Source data
□ □ □ □ □
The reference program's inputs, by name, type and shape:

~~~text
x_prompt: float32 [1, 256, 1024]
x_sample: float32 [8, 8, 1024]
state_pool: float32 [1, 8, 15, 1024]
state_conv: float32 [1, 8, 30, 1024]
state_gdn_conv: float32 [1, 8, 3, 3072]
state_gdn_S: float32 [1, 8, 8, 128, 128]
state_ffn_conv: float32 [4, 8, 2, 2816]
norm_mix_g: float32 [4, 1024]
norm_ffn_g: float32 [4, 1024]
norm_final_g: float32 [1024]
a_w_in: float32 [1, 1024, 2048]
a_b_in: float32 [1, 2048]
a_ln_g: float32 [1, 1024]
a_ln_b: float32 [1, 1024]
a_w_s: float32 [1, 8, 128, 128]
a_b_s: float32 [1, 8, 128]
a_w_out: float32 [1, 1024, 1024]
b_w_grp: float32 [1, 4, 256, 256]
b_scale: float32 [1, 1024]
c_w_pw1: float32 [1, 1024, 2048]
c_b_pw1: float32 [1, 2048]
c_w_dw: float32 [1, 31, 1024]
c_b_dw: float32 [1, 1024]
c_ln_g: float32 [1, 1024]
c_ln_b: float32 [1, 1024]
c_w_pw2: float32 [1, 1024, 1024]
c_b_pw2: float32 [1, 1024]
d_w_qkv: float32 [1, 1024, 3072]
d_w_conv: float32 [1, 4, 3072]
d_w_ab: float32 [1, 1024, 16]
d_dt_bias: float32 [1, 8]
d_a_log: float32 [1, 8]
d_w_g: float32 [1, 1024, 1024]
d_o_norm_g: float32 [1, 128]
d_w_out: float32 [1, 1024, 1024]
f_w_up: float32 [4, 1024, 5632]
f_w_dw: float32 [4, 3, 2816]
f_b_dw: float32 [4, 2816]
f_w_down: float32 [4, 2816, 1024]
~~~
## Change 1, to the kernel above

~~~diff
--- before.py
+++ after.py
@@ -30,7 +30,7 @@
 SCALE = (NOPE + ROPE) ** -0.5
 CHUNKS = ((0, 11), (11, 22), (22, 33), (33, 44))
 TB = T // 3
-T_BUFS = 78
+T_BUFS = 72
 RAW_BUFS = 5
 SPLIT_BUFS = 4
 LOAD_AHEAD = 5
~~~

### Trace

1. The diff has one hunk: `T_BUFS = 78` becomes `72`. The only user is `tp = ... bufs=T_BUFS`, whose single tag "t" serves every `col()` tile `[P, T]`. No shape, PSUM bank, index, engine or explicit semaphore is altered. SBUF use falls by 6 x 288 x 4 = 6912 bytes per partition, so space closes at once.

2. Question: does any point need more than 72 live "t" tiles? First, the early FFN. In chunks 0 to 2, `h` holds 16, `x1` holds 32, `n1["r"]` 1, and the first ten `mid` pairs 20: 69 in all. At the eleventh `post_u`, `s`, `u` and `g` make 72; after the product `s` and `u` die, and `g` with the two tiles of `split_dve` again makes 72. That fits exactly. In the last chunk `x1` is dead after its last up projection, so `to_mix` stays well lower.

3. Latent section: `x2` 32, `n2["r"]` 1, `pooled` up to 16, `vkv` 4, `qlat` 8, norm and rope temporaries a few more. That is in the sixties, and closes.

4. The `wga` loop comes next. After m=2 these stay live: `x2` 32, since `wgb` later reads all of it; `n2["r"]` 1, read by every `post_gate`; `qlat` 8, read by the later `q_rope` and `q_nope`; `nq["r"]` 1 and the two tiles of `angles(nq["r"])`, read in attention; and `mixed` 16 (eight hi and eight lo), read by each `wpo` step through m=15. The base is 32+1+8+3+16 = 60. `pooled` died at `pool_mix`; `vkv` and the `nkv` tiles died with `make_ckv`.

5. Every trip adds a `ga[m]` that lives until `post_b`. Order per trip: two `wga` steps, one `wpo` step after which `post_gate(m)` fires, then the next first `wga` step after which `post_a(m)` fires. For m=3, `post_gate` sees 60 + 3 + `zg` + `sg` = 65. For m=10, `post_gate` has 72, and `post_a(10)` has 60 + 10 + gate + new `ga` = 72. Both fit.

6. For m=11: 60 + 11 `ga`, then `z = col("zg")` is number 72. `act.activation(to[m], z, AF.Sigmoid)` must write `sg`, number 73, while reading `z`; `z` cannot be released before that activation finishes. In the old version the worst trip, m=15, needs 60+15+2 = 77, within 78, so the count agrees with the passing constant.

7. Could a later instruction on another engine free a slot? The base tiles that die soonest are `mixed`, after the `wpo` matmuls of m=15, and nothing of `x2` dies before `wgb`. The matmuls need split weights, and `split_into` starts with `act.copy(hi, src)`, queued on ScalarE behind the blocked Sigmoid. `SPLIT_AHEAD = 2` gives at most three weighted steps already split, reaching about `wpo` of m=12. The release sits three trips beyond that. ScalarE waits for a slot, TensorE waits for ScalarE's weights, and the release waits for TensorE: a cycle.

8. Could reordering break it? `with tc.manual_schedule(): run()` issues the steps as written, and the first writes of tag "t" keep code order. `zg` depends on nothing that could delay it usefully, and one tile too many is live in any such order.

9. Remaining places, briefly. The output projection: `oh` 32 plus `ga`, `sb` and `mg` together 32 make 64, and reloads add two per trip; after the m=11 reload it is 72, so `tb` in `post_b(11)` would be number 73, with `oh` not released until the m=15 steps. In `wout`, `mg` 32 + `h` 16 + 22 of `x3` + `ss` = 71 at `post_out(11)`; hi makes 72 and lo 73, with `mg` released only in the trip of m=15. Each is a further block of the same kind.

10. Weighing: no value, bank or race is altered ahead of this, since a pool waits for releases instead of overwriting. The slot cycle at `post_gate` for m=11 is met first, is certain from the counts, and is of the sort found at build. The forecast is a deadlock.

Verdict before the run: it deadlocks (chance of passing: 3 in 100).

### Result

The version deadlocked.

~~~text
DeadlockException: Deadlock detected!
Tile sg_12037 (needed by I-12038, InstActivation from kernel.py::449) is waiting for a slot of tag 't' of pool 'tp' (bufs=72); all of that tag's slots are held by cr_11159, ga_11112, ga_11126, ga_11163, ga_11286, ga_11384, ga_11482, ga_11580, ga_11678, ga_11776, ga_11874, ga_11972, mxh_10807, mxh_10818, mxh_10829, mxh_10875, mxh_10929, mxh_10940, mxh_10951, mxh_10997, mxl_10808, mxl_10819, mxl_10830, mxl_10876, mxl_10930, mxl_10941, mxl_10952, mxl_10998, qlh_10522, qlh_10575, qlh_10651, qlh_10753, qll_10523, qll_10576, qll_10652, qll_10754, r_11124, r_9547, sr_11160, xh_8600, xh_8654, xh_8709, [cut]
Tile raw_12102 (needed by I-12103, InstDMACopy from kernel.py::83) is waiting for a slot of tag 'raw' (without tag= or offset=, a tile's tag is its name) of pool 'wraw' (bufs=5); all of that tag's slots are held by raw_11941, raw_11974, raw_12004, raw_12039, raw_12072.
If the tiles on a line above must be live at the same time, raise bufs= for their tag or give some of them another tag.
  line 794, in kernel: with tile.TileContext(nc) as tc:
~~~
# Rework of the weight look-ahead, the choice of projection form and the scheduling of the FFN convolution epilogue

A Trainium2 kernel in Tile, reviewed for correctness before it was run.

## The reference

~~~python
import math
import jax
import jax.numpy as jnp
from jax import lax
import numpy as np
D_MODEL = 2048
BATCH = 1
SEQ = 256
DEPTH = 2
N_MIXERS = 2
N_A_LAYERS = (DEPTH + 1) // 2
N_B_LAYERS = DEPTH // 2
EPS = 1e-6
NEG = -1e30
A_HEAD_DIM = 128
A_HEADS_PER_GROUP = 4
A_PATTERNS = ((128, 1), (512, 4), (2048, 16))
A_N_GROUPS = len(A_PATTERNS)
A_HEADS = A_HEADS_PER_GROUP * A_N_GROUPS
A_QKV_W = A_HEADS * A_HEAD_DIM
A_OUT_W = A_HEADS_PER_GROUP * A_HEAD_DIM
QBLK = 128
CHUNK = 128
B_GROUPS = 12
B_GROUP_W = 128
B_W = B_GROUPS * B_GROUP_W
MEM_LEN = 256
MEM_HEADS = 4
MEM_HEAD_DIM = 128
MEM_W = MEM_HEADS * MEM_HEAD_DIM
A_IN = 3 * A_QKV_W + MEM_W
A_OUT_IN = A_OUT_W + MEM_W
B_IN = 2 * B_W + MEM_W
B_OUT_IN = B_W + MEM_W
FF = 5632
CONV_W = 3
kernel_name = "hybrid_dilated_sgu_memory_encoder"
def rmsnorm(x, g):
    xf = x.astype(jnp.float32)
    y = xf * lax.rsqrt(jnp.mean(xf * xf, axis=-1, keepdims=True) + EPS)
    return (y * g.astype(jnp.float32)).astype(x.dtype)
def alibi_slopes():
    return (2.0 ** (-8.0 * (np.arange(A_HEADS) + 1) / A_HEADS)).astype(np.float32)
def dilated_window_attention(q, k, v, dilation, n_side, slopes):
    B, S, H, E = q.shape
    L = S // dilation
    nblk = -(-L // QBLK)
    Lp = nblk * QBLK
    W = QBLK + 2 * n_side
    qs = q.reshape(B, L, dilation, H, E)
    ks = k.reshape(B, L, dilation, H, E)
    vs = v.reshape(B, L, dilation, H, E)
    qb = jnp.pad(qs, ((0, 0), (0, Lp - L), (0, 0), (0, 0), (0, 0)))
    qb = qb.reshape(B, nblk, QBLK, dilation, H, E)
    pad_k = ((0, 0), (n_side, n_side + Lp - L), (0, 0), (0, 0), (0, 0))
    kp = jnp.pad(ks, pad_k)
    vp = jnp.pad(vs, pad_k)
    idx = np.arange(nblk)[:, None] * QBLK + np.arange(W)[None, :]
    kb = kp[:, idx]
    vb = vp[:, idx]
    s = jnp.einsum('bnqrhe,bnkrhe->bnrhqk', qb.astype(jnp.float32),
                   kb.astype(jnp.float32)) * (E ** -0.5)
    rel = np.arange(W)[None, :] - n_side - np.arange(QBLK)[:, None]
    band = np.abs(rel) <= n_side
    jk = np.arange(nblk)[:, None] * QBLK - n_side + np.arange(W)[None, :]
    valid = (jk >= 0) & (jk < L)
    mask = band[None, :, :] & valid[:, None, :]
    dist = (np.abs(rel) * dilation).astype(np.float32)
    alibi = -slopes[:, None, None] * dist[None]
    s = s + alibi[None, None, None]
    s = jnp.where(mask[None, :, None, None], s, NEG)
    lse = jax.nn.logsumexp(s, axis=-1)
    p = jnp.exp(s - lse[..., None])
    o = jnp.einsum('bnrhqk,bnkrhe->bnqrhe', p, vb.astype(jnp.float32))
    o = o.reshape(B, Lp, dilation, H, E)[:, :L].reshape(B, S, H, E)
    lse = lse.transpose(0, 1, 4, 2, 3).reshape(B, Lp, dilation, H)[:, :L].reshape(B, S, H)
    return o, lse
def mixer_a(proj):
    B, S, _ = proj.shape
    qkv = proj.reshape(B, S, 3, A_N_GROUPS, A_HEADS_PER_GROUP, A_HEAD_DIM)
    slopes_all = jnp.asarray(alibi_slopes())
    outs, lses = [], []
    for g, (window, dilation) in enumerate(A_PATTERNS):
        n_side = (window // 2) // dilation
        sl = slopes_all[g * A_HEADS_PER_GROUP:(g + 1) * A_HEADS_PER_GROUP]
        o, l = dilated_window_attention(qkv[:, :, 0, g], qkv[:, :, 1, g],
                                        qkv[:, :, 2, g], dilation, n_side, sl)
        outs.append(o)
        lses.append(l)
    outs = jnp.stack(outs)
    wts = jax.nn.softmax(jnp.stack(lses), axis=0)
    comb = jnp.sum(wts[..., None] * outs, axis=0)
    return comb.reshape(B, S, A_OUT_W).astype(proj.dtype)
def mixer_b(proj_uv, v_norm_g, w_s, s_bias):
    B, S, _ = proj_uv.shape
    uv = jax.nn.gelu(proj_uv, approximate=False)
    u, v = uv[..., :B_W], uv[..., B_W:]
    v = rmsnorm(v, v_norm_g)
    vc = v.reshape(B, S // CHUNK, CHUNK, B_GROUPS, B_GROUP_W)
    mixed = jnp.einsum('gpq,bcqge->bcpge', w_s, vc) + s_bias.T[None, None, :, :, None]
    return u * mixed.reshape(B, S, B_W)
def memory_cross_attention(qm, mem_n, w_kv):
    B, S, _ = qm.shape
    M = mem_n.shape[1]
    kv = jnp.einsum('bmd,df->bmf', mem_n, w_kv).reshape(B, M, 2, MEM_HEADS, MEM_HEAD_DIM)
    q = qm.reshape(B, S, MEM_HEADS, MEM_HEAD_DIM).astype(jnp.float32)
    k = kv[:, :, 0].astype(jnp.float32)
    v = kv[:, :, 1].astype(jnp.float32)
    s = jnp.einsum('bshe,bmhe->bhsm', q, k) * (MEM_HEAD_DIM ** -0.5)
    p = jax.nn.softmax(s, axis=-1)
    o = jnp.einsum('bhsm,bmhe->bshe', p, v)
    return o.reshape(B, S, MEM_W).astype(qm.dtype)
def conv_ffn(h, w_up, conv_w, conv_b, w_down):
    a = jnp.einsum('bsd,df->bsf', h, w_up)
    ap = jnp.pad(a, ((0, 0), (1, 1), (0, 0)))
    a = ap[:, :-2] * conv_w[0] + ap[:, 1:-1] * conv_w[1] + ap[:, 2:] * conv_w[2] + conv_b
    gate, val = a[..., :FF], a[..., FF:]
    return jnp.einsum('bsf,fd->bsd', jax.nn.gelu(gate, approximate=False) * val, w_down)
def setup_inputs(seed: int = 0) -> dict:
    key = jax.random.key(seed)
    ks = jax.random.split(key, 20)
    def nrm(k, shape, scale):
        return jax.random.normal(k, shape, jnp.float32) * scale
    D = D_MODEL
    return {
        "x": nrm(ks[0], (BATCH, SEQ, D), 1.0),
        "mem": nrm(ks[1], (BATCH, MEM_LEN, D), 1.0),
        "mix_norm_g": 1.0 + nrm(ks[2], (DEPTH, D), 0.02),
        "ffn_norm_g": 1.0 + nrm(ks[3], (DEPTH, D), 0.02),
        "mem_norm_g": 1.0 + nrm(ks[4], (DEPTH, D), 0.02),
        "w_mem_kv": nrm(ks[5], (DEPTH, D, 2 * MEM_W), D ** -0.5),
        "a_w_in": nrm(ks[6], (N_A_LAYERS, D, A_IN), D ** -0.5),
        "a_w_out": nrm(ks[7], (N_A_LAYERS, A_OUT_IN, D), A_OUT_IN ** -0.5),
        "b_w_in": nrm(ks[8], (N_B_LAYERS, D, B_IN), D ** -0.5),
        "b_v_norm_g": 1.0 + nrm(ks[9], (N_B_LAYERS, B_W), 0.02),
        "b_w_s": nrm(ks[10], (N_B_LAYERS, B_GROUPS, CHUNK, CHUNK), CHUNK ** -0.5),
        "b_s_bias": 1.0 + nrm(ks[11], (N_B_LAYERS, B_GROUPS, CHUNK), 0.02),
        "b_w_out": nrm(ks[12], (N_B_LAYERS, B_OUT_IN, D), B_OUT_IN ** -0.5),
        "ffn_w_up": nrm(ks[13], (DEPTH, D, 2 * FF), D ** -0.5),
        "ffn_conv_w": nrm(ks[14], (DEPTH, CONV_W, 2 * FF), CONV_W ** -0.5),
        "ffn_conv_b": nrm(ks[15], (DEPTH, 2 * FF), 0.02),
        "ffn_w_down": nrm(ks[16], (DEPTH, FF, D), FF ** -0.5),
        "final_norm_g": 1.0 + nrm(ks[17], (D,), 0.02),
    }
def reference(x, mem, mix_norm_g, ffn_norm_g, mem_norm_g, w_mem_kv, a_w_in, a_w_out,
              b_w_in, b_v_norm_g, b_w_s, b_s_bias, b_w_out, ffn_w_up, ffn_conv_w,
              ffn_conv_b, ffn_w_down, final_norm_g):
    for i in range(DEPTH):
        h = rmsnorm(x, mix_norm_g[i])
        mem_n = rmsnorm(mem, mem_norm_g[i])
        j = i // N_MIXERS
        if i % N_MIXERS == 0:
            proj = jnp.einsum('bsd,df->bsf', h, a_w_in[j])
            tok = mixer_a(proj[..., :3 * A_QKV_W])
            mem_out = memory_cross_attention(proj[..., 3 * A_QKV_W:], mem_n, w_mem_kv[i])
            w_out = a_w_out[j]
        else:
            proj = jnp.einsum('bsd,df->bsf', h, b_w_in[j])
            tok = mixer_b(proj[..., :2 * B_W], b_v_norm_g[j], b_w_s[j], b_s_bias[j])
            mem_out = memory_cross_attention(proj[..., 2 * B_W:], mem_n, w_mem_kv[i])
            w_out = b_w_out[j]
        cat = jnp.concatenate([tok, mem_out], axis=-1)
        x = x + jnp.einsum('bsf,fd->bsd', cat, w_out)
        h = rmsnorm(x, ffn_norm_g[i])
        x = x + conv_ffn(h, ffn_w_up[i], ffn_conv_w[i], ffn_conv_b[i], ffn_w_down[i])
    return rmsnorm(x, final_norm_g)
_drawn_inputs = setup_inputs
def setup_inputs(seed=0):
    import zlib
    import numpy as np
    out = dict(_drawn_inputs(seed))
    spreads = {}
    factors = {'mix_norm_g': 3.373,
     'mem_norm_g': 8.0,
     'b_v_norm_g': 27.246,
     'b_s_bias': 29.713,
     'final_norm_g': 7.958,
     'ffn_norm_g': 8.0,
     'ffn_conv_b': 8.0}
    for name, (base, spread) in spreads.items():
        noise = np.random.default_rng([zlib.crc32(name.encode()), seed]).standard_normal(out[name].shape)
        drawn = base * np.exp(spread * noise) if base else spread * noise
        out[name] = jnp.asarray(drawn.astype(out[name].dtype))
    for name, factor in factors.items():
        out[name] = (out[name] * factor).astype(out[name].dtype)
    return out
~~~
□ □ □ □ □
### Problem to work on
Where the string "from" appears in a line of the entries, that line counts; state the total number of such lines and nothing else.

### Solution for this task
4